Recorded data:
-.-.-
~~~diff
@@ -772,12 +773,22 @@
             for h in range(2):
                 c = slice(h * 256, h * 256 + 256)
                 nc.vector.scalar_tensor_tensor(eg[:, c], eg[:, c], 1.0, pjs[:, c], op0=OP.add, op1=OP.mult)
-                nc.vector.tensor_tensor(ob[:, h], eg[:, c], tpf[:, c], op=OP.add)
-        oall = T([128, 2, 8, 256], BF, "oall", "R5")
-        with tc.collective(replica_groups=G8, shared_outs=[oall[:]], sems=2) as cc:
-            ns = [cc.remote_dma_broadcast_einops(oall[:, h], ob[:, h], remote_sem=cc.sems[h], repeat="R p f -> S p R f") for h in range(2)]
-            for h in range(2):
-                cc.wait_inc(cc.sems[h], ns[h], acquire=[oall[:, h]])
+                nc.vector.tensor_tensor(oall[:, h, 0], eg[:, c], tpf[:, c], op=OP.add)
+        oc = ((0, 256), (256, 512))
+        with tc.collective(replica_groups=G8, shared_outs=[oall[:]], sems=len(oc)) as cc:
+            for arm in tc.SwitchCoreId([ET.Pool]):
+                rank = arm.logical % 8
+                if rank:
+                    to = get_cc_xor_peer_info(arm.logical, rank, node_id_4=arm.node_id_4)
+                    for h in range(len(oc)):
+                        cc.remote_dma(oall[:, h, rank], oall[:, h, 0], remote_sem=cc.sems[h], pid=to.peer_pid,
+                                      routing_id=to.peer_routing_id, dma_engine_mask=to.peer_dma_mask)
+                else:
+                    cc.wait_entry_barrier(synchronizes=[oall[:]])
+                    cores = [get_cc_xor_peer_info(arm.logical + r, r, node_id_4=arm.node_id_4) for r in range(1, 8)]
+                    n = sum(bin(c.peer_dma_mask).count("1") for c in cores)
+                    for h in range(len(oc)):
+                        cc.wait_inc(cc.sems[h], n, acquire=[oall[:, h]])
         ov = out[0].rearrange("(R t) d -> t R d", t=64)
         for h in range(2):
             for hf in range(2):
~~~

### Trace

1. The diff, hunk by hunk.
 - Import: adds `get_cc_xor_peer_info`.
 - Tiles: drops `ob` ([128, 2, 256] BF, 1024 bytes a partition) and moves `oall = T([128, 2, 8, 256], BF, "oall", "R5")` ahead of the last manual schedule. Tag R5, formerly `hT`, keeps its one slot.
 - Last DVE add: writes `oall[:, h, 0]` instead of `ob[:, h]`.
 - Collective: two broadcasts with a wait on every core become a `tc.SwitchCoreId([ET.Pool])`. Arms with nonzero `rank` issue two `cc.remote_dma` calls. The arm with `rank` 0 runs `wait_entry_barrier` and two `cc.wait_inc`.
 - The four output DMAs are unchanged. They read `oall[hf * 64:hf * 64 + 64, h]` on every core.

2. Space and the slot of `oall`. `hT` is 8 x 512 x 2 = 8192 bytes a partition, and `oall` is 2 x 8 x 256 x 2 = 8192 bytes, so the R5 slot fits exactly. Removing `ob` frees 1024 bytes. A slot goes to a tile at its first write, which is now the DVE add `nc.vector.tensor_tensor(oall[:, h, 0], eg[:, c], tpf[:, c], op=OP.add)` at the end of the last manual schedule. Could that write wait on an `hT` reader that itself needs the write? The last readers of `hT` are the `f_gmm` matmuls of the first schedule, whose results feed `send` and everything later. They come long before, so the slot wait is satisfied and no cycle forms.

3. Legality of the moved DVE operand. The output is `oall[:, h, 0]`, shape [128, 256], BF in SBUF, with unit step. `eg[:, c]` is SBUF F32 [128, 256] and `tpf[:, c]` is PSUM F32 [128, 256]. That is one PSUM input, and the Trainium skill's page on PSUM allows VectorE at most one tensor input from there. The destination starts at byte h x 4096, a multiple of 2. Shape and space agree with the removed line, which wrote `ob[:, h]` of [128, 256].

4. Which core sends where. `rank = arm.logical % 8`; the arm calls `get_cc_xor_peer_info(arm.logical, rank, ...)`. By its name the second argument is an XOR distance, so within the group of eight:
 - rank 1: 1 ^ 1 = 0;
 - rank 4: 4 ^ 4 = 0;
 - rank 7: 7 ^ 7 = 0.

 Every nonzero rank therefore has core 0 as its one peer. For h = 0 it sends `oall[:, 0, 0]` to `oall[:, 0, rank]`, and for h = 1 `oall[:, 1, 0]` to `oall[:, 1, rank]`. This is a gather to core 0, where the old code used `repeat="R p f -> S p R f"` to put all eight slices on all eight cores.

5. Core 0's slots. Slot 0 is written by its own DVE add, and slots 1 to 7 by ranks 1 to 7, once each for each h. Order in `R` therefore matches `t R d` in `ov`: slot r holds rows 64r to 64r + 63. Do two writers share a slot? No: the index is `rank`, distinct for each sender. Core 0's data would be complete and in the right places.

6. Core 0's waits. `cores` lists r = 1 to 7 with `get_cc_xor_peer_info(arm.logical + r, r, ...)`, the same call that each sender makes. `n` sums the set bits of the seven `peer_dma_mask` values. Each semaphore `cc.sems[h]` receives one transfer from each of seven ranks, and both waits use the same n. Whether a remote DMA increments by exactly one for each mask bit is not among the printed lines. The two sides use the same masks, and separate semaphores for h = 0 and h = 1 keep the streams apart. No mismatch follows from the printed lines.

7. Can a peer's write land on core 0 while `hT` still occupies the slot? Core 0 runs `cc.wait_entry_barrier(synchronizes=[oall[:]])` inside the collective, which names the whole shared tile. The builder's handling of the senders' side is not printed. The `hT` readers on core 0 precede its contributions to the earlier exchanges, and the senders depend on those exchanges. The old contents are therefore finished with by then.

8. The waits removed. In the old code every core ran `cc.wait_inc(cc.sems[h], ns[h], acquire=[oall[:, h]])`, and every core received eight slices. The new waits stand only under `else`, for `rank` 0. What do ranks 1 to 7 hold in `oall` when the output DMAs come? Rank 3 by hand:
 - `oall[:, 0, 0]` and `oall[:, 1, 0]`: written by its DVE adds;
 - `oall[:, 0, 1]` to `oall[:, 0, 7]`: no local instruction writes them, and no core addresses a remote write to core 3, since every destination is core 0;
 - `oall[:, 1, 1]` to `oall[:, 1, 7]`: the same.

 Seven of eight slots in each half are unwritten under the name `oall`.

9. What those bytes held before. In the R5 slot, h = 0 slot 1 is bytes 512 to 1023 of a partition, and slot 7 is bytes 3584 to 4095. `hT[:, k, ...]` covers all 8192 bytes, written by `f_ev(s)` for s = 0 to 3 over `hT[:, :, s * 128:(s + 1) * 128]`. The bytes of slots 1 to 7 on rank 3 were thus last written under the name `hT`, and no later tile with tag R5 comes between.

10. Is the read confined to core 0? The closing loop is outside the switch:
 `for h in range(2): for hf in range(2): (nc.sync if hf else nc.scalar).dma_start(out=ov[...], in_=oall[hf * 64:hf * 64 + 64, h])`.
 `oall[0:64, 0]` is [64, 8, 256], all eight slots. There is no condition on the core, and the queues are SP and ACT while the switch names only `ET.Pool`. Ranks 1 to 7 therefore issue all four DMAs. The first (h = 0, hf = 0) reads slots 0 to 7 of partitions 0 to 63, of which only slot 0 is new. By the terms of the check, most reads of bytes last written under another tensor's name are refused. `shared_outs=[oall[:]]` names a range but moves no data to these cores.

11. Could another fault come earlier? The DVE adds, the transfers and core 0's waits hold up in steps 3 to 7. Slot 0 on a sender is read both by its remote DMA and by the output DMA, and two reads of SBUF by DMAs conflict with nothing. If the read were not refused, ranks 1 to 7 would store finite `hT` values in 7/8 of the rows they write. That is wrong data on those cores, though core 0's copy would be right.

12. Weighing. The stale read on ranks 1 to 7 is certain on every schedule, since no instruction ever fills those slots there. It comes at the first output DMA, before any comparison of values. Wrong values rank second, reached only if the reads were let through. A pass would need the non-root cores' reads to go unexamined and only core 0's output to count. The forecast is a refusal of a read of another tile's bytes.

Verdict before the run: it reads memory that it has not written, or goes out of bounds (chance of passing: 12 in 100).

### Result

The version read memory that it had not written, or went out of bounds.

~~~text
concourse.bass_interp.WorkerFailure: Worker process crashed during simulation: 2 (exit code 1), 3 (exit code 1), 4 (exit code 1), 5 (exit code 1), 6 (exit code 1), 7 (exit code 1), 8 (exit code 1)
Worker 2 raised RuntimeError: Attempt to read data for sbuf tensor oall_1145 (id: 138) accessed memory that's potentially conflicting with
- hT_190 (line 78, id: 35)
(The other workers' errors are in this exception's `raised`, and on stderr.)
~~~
-.-.-
What needs to be done: Report, with no additional words, how many lines in the records above contain the word "instruction".

Answer to the problem: 2